* [YOUR INSTRUCTIONS] Report every line in the records below that holds the word "yield".

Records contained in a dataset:
■ ■ ■

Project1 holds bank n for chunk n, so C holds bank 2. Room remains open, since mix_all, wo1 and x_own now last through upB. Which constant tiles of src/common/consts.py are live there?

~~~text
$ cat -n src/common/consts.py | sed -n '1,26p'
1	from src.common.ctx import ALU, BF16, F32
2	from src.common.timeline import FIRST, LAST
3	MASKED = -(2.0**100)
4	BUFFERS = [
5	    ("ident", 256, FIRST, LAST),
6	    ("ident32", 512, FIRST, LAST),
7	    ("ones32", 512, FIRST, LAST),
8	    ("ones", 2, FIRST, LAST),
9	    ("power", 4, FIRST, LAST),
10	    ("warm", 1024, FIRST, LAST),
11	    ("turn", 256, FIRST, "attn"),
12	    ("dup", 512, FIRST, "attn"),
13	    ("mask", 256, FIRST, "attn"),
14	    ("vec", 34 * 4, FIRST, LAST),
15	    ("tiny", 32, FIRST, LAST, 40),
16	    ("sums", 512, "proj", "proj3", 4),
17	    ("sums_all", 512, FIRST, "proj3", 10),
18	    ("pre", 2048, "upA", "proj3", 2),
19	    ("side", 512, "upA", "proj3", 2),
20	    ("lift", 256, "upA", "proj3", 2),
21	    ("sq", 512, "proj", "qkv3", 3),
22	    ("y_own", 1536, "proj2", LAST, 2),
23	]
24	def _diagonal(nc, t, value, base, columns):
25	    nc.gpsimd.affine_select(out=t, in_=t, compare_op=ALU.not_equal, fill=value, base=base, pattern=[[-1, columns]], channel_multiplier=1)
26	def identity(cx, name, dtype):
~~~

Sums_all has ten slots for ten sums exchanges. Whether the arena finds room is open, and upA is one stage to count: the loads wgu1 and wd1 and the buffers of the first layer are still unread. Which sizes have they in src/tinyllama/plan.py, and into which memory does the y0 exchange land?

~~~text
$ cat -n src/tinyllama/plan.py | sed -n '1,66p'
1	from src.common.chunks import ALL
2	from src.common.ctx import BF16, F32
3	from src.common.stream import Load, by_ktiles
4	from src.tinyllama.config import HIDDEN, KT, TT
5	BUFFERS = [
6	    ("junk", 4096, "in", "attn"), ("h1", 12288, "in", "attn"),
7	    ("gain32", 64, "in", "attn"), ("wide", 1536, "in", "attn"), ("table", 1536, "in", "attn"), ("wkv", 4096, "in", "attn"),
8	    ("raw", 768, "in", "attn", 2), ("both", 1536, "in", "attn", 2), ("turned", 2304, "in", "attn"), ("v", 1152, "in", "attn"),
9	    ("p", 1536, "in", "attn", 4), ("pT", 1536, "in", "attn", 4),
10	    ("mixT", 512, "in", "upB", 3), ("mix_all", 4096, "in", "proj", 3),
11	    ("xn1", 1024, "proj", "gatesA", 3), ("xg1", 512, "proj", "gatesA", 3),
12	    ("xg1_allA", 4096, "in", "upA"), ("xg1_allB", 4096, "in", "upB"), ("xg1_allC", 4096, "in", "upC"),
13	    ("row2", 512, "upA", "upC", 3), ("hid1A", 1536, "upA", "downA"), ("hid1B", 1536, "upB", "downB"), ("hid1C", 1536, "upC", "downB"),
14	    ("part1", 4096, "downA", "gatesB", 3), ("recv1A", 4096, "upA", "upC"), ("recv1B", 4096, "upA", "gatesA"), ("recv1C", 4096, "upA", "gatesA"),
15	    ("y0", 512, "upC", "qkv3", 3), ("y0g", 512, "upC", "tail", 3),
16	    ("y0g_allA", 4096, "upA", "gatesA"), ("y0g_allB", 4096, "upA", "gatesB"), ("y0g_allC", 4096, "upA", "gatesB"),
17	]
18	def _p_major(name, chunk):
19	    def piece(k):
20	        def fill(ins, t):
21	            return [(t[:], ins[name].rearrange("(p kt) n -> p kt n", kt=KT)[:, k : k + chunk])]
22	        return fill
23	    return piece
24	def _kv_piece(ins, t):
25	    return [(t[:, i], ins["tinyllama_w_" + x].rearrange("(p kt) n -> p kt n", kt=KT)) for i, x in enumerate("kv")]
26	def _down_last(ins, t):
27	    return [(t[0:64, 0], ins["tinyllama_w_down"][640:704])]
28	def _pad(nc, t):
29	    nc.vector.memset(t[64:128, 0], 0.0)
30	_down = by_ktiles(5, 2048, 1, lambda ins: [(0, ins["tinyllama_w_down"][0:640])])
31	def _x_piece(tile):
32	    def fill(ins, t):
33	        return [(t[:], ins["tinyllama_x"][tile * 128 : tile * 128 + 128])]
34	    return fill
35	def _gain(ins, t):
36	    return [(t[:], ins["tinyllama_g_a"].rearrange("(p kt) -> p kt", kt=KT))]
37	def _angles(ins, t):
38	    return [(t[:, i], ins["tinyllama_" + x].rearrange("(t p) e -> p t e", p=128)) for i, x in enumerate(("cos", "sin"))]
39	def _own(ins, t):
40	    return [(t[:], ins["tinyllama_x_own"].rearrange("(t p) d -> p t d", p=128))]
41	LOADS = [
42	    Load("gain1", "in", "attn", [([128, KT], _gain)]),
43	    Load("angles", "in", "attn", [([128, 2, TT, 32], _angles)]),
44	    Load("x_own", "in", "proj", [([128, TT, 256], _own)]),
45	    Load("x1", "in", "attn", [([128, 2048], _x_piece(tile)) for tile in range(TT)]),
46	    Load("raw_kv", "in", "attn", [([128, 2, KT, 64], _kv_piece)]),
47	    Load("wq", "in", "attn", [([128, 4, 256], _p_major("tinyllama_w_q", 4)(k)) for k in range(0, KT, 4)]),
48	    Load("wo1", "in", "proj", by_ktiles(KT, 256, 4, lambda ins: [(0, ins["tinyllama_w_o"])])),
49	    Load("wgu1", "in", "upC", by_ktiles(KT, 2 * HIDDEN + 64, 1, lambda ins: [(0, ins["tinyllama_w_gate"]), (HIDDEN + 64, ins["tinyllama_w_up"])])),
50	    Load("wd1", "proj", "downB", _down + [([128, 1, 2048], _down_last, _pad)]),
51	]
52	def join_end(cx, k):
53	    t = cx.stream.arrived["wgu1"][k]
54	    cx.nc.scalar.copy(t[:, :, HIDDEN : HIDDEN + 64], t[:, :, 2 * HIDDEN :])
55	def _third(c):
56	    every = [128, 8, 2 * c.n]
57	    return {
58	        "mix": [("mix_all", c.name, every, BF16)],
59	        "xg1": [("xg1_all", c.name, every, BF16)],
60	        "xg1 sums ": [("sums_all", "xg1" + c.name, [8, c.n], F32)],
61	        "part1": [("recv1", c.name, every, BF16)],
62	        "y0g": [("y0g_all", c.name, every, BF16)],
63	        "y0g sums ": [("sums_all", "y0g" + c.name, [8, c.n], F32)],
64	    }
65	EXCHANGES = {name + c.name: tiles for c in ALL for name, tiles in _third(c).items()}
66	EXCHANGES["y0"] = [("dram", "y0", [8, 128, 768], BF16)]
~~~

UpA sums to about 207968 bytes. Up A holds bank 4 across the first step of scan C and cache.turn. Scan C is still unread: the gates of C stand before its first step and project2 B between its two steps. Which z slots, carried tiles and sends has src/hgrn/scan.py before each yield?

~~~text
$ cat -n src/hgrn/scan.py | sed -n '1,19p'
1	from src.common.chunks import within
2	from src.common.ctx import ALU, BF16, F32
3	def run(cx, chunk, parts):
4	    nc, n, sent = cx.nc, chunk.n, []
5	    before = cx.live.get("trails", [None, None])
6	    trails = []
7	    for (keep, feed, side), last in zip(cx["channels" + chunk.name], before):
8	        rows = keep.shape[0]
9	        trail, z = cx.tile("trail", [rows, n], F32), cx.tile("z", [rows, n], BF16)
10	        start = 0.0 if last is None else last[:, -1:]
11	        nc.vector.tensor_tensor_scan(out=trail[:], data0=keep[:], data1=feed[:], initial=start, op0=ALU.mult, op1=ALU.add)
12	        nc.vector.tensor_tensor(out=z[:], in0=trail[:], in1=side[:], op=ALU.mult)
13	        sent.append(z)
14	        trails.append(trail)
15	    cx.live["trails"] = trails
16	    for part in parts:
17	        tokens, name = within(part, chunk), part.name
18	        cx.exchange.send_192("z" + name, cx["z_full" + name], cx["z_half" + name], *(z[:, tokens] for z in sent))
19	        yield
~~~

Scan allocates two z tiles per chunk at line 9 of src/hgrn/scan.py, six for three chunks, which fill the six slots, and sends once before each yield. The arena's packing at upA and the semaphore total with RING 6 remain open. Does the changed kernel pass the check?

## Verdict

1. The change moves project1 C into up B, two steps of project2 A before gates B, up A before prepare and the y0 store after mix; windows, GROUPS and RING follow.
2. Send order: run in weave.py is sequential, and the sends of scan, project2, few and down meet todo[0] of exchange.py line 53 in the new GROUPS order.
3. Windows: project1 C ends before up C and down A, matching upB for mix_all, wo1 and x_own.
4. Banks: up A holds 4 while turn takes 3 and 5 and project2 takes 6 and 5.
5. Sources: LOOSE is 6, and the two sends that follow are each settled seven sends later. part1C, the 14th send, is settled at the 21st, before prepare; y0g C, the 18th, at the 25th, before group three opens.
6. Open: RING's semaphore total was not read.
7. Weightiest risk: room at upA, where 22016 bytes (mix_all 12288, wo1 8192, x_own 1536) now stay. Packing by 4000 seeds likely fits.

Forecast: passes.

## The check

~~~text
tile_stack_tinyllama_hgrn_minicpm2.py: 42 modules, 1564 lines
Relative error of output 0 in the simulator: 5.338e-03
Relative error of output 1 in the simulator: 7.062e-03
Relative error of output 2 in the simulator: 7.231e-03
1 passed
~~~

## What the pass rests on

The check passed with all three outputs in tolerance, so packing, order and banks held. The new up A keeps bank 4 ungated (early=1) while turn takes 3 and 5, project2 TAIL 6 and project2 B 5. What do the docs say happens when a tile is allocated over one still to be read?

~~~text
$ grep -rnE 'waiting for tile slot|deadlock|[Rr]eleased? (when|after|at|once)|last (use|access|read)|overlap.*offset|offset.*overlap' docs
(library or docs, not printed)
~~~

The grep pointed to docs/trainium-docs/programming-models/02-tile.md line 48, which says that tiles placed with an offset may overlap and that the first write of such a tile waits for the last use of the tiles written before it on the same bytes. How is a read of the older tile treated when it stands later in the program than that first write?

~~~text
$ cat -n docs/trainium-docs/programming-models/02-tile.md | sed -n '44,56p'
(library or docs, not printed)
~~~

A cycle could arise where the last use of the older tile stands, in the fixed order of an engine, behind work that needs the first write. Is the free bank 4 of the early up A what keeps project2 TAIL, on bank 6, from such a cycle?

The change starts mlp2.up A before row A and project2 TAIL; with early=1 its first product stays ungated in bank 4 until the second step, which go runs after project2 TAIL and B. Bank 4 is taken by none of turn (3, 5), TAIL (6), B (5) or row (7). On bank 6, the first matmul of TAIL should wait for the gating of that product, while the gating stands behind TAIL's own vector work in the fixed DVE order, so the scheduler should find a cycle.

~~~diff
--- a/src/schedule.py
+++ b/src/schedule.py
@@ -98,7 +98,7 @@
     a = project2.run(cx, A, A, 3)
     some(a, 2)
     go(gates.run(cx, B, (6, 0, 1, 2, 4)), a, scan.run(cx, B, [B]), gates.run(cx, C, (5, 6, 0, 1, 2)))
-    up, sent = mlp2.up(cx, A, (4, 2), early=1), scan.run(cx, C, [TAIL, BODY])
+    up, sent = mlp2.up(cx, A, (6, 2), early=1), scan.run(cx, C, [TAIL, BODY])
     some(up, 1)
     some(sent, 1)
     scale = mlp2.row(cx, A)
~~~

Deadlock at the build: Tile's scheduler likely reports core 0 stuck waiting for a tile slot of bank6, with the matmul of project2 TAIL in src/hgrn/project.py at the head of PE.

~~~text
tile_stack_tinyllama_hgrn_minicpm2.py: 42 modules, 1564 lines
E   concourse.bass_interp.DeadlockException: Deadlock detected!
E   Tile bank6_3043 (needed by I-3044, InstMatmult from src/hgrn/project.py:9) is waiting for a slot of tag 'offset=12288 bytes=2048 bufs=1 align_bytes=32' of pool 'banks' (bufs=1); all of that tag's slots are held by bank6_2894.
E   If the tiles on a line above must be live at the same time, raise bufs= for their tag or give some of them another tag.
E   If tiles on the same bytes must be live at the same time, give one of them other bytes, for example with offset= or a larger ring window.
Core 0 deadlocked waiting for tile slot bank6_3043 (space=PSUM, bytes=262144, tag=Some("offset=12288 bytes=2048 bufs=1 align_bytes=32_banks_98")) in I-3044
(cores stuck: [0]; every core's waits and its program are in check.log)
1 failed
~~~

■ ■ ■

* [ANSWER TO THIS PROBLEM]
UpA sums to about 207968 bytes. Up A holds bank 4 across the first step of scan C and cache.turn. Scan C is still unread: the gates of C stand before its first step and project2 B between its two steps. Which z slots, carried tiles and sends has src/hgrn/scan.py before each yield?
19	        yield
Scan allocates two z tiles per chunk at line 9 of src/hgrn/scan.py, six for three chunks, which fill the six slots, and sends once before each yield. The arena's packing at upA and the semaphore total with RING 6 remain open. Does the changed kernel pass the check?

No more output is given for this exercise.